> EXERCISE:
Sort through the listing below and keep each line with the word "lambda". Copy those.

SUPPLIED RECORDS Start Marker

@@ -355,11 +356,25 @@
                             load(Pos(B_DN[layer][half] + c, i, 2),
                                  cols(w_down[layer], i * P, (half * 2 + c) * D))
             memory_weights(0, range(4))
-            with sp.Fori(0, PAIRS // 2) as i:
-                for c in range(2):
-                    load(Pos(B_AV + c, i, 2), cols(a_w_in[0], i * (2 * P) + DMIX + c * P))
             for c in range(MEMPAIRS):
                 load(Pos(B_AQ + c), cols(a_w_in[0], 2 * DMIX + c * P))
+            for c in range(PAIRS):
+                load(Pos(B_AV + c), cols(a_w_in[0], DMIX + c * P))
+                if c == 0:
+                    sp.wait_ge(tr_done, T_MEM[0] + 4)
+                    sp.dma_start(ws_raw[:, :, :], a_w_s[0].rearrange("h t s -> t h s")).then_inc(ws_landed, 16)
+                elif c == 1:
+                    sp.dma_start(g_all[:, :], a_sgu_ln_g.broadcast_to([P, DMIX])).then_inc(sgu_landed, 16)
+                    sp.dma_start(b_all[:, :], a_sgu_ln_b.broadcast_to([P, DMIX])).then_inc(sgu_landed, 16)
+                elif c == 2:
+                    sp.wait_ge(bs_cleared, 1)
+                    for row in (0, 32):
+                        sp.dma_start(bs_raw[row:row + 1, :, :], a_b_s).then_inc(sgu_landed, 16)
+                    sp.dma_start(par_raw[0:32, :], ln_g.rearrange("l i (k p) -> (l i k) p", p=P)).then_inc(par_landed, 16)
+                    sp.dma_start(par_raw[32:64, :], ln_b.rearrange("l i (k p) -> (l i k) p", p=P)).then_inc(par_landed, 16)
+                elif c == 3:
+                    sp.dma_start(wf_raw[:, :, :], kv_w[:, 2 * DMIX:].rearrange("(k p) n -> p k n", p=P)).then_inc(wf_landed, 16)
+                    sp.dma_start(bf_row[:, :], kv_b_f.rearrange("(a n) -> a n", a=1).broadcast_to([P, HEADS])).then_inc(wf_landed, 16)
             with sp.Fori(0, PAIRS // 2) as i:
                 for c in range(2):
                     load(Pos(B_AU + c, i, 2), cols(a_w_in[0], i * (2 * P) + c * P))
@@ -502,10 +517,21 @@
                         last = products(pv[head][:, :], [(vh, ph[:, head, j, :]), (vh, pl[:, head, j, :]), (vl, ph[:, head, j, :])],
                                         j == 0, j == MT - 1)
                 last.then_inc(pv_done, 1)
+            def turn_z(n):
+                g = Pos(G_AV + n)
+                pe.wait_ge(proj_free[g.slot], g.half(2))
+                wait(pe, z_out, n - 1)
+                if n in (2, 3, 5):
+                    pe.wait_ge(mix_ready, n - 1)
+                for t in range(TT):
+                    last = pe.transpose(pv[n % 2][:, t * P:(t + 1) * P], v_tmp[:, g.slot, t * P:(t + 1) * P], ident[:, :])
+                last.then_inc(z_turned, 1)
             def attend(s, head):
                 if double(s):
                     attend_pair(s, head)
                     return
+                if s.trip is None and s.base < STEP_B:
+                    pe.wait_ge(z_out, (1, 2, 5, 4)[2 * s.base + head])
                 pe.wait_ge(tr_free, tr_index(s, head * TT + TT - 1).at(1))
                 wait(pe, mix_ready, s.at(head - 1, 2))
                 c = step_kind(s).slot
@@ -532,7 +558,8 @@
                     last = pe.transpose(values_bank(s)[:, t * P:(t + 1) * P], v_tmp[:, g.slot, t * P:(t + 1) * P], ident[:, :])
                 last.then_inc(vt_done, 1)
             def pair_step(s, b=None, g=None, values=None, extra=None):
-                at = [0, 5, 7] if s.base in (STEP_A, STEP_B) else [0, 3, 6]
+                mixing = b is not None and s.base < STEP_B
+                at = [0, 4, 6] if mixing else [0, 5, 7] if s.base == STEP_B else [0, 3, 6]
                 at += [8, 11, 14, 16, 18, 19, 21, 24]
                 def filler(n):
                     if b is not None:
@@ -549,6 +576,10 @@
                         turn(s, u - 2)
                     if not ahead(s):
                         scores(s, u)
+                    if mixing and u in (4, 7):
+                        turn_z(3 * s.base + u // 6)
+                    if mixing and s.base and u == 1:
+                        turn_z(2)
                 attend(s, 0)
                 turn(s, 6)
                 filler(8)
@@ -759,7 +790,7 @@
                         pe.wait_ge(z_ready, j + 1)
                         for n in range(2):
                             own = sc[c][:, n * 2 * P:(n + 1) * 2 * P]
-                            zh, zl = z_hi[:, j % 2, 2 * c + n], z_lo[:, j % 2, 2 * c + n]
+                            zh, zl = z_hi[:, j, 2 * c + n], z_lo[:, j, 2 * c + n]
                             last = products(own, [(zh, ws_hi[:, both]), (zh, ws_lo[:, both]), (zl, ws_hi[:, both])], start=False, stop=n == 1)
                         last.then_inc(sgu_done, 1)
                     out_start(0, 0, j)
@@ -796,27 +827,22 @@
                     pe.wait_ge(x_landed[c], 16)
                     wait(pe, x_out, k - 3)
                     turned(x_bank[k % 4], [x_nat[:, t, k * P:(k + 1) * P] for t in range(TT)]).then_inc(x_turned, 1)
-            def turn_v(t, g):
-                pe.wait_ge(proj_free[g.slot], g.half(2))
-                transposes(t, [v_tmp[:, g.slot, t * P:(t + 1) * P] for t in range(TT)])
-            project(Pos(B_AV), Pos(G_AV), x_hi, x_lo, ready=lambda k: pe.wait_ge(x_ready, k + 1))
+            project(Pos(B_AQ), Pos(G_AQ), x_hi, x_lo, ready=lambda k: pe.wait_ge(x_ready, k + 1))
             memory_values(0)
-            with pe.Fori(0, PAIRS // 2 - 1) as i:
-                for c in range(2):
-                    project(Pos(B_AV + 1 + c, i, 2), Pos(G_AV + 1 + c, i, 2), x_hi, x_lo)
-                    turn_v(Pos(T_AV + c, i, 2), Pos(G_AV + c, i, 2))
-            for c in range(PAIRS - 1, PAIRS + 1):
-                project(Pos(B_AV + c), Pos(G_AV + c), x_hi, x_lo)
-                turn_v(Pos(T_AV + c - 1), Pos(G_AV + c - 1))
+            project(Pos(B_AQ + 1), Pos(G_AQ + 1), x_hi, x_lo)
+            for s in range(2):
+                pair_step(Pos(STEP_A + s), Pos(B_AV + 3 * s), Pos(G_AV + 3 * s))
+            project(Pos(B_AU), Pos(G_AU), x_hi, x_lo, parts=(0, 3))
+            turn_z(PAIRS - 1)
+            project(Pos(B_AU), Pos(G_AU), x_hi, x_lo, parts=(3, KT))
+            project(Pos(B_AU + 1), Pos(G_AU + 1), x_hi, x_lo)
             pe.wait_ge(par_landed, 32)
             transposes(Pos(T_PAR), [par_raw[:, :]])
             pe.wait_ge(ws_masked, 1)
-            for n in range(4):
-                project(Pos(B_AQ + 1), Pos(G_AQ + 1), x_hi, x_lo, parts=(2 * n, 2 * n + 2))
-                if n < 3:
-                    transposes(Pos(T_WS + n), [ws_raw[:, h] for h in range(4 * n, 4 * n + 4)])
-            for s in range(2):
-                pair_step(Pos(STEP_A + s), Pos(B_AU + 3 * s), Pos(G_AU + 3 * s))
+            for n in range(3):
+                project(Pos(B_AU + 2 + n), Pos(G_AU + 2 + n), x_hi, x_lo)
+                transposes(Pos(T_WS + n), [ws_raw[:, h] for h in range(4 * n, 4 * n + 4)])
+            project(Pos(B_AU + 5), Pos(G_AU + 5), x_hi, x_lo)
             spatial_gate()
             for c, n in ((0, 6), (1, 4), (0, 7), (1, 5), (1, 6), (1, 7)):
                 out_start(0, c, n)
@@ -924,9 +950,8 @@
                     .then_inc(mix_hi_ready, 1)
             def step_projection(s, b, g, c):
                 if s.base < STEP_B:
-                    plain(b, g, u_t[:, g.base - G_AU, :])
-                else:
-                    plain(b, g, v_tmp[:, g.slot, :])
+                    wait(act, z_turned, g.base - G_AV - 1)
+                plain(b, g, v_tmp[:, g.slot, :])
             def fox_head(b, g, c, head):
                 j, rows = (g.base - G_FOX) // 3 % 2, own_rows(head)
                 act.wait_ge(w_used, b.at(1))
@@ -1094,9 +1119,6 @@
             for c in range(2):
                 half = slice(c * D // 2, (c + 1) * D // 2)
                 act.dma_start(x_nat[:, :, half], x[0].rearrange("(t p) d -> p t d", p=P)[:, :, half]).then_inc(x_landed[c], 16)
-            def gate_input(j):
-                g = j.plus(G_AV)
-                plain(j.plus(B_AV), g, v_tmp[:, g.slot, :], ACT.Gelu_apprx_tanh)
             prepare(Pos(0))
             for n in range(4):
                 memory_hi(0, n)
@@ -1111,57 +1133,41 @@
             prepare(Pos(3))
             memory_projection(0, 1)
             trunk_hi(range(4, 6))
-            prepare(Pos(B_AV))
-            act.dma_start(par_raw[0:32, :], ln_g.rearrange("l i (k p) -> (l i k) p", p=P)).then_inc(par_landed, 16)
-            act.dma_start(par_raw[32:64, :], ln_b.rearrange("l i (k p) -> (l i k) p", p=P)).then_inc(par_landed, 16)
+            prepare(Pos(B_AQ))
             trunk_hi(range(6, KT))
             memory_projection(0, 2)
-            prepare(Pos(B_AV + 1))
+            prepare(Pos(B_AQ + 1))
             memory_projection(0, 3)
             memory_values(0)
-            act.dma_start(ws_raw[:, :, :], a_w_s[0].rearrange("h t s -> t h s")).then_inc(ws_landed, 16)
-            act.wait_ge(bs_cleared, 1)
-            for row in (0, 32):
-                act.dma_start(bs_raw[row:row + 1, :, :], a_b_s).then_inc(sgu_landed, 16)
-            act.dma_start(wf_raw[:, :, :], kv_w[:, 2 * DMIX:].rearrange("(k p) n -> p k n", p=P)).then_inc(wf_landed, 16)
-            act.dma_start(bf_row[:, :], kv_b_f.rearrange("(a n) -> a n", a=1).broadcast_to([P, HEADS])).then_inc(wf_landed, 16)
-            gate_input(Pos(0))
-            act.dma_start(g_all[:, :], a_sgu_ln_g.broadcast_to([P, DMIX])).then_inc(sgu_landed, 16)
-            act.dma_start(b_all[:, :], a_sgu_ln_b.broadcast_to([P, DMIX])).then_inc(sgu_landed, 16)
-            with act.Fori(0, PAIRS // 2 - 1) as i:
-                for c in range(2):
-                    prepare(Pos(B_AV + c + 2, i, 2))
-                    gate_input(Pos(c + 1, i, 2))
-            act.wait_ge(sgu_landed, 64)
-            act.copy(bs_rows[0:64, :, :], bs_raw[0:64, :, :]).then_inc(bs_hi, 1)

SUPPLIED RECORDS End Marker

> YOUR RESPONSE:
-            project(Pos(B_AV), Pos(G_AV), x_hi, x_lo, ready=lambda k: pe.wait_ge(x_ready, k + 1))
+            project(Pos(B_AQ), Pos(G_AQ), x_hi, x_lo, ready=lambda k: pe.wait_ge(x_ready, k + 1))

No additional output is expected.